■ Extracted material
============================================================

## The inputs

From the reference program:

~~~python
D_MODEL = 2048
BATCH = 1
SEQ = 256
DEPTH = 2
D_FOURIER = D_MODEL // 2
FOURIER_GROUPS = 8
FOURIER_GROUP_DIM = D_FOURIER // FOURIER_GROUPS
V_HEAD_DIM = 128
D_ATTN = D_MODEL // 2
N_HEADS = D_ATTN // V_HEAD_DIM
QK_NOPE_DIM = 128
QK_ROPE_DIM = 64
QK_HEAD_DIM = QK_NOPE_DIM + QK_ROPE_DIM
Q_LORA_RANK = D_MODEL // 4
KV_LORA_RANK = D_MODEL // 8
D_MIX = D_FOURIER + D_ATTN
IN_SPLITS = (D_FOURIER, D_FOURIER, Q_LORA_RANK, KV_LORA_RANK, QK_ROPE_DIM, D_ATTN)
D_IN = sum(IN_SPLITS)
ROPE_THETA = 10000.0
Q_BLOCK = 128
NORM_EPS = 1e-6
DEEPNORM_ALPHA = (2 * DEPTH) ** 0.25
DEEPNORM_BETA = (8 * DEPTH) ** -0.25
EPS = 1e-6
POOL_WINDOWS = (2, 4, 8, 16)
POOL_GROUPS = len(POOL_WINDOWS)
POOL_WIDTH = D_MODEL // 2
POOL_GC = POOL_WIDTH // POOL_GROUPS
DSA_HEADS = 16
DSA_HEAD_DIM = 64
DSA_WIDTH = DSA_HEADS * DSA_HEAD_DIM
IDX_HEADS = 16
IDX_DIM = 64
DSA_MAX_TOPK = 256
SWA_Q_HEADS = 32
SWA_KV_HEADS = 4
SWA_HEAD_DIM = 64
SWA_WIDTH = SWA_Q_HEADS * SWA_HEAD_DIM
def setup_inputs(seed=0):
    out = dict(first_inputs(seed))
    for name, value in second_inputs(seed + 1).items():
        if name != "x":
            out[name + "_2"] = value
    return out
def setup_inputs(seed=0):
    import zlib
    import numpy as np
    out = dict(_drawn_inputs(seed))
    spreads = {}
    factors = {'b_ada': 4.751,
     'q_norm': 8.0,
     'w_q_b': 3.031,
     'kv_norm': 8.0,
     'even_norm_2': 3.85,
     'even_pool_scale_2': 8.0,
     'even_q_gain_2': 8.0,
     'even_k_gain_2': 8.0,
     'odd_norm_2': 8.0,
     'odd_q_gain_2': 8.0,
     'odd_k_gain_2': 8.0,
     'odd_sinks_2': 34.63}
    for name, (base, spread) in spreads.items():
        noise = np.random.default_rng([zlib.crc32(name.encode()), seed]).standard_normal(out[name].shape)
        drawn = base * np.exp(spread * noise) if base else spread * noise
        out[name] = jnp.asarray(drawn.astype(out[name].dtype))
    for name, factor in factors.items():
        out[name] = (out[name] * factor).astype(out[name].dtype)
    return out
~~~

============================================================

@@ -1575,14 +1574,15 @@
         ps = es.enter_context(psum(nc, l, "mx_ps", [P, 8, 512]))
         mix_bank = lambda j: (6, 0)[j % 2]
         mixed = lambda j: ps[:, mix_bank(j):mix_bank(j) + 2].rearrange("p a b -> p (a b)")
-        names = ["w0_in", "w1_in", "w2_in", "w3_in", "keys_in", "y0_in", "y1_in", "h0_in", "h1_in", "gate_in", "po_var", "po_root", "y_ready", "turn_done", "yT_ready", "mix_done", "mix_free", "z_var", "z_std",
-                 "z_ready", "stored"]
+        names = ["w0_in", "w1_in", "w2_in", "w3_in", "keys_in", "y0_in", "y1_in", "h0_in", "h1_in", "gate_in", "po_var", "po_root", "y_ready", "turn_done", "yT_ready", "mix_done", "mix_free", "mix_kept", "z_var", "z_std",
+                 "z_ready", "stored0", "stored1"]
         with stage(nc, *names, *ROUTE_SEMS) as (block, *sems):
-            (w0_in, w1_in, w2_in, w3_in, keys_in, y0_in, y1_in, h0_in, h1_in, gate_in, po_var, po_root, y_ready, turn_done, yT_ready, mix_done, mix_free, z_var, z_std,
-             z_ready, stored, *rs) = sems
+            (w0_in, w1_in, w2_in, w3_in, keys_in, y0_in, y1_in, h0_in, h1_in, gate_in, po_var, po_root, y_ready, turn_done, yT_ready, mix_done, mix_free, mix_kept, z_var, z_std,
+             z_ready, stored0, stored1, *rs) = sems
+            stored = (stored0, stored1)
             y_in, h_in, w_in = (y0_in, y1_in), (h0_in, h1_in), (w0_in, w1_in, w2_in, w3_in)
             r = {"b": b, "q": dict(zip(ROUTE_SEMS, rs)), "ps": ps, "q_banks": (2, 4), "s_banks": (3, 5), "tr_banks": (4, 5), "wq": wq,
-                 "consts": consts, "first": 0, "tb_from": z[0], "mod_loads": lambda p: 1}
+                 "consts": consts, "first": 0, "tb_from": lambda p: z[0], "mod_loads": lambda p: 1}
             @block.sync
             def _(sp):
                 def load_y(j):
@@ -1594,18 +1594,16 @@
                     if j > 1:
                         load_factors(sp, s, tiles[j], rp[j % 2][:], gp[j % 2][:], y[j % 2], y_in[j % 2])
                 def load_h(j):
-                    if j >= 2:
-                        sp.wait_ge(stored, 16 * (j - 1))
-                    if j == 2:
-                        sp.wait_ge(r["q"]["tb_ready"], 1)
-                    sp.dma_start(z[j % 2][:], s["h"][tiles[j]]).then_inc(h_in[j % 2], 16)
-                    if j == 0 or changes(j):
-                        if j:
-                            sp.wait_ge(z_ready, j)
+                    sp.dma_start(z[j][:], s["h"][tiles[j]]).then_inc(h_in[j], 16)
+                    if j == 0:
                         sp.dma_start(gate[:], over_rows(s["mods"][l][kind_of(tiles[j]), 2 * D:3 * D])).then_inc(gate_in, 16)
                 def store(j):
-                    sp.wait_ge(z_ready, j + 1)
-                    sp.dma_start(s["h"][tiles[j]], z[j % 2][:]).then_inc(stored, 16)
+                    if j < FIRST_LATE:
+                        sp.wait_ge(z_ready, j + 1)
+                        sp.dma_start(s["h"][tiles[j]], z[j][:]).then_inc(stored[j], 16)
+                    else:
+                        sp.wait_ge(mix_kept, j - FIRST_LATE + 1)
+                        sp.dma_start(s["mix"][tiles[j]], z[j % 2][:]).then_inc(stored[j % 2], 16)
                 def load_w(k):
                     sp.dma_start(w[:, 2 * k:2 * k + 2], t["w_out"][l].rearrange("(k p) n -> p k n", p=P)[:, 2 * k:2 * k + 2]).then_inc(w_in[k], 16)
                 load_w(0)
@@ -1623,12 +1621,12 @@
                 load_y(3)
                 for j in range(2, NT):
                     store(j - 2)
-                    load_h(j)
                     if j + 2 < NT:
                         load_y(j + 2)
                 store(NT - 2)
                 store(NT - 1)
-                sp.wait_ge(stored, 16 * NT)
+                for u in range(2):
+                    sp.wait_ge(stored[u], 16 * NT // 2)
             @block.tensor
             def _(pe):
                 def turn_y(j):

============================================================

■ Exercise description
Above this instruction are the records; retype exactly the lines from the one containing "## The inputs" up to and including the one containing "QK_HEAD_DIM = QK_NOPE_DIM + QK_ROPE_DIM".

■ Exercise solution
## The inputs

From the reference program:

~~~python
D_MODEL = 2048
BATCH = 1
SEQ = 256
DEPTH = 2
D_FOURIER = D_MODEL // 2
FOURIER_GROUPS = 8
FOURIER_GROUP_DIM = D_FOURIER // FOURIER_GROUPS
V_HEAD_DIM = 128
D_ATTN = D_MODEL // 2
N_HEADS = D_ATTN // V_HEAD_DIM
QK_NOPE_DIM = 128
QK_ROPE_DIM = 64
QK_HEAD_DIM = QK_NOPE_DIM + QK_ROPE_DIM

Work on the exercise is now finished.